> Extracted records
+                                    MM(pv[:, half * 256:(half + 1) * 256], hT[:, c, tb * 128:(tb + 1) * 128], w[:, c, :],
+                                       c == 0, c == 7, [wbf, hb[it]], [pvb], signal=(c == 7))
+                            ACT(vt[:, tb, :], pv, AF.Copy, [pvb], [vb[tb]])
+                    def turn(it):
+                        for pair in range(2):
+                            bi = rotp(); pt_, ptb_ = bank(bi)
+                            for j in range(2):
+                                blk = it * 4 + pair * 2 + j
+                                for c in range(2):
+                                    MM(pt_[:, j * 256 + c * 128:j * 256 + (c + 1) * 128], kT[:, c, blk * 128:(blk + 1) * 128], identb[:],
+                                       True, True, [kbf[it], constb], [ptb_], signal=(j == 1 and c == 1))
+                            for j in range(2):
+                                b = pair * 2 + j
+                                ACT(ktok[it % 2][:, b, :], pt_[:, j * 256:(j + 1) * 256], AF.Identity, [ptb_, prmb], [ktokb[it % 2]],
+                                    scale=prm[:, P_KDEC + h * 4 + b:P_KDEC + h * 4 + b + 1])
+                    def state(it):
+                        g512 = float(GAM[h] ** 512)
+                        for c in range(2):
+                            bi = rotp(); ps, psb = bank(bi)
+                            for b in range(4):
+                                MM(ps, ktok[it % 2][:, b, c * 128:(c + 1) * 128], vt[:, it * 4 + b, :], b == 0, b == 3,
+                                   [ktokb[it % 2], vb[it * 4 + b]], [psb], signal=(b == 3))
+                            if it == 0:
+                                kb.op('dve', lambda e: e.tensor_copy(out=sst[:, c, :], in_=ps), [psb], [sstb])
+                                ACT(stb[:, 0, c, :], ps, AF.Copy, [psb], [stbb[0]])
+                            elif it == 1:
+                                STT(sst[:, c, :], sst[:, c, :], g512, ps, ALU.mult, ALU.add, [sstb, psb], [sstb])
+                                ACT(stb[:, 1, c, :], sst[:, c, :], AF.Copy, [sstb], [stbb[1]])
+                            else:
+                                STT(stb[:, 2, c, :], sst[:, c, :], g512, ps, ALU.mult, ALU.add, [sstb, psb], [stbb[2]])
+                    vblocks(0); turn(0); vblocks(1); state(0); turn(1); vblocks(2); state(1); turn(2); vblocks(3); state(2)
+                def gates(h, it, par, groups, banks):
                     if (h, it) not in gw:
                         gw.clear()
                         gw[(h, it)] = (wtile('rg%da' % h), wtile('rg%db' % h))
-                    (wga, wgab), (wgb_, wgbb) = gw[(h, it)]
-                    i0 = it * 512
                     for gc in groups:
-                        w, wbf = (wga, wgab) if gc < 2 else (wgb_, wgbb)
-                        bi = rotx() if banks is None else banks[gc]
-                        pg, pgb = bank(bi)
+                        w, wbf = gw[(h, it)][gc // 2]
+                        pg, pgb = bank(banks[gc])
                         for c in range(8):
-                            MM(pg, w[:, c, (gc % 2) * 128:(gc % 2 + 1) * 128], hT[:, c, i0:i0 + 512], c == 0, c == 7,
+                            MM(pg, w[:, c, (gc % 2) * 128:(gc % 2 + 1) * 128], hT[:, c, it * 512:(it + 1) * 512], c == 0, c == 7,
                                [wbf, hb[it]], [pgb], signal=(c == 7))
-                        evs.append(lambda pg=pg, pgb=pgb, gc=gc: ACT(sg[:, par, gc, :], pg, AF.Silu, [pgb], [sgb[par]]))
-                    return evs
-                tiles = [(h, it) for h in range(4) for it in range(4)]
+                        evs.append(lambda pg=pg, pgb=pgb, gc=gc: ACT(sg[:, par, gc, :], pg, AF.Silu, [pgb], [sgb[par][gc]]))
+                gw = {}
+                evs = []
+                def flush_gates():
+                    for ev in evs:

> Task brief
Once the listing has been read, copy every line of it exactly.

> Written answer
+                                    MM(pv[:, half * 256:(half + 1) * 256], hT[:, c, tb * 128:(tb + 1) * 128], w[:, c, :],
+                                       c == 0, c == 7, [wbf, hb[it]], [pvb], signal=(c == 7))
+                            ACT(vt[:, tb, :], pv, AF.Copy, [pvb], [vb[tb]])
+                    def turn(it):
+                        for pair in range(2):
+                            bi = rotp(); pt_, ptb_ = bank(bi)
+                            for j in range(2):
+                                blk = it * 4 + pair * 2 + j
+                                for c in range(2):
+                                    MM(pt_[:, j * 256 + c * 128:j * 256 + (c + 1) * 128], kT[:, c, blk * 128:(blk + 1) * 128], identb[:],
+                                       True, True, [kbf[it], constb], [ptb_], signal=(j == 1 and c == 1))
+                            for j in range(2):
+                                b = pair * 2 + j
+                                ACT(ktok[it % 2][:, b, :], pt_[:, j * 256:(j + 1) * 256], AF.Identity, [ptb_, prmb], [ktokb[it % 2]],
+                                    scale=prm[:, P_KDEC + h * 4 + b:P_KDEC + h * 4 + b + 1])
+                    def state(it):
+                        g512 = float(GAM[h] ** 512)
+                        for c in range(2):
+                            bi = rotp(); ps, psb = bank(bi)
+                            for b in range(4):
+                                MM(ps, ktok[it % 2][:, b, c * 128:(c + 1) * 128], vt[:, it * 4 + b, :], b == 0, b == 3,
+                                   [ktokb[it % 2], vb[it * 4 + b]], [psb], signal=(b == 3))
+                            if it == 0:
+                                kb.op('dve', lambda e: e.tensor_copy(out=sst[:, c, :], in_=ps), [psb], [sstb])
+                                ACT(stb[:, 0, c, :], ps, AF.Copy, [psb], [stbb[0]])
+                            elif it == 1:
+                                STT(sst[:, c, :], sst[:, c, :], g512, ps, ALU.mult, ALU.add, [sstb, psb], [sstb])
+                                ACT(stb[:, 1, c, :], sst[:, c, :], AF.Copy, [sstb], [stbb[1]])
+                            else:
+                                STT(stb[:, 2, c, :], sst[:, c, :], g512, ps, ALU.mult, ALU.add, [sstb, psb], [stbb[2]])
+                    vblocks(0); turn(0); vblocks(1); state(0); turn(1); vblocks(2); state(1); turn(2); vblocks(3); state(2)
+                def gates(h, it, par, groups, banks):
                     if (h, it) not in gw:
                         gw.clear()
                         gw[(h, it)] = (wtile('rg%da' % h), wtile('rg%db' % h))
-                    (wga, wgab), (wgb_, wgbb) = gw[(h, it)]
-                    i0 = it * 512
                     for gc in groups:
-                        w, wbf = (wga, wgab) if gc < 2 else (wgb_, wgbb)
-                        bi = rotx() if banks is None else banks[gc]
-                        pg, pgb = bank(bi)
+                        w, wbf = gw[(h, it)][gc // 2]
+                        pg, pgb = bank(banks[gc])
                         for c in range(8):
-                            MM(pg, w[:, c, (gc % 2) * 128:(gc % 2 + 1) * 128], hT[:, c, i0:i0 + 512], c == 0, c == 7,
+                            MM(pg, w[:, c, (gc % 2) * 128:(gc % 2 + 1) * 128], hT[:, c, it * 512:(it + 1) * 512], c == 0, c == 7,
                                [wbf, hb[it]], [pgb], signal=(c == 7))
-                        evs.append(lambda pg=pg, pgb=pgb, gc=gc: ACT(sg[:, par, gc, :], pg, AF.Silu, [pgb], [sgb[par]]))
-                    return evs
-                tiles = [(h, it) for h in range(4) for it in range(4)]
+                        evs.append(lambda pg=pg, pgb=pgb, gc=gc: ACT(sg[:, par, gc, :], pg, AF.Silu, [pgb], [sgb[par][gc]]))
+                gw = {}
+                evs = []
+                def flush_gates():
+                    for ev in evs:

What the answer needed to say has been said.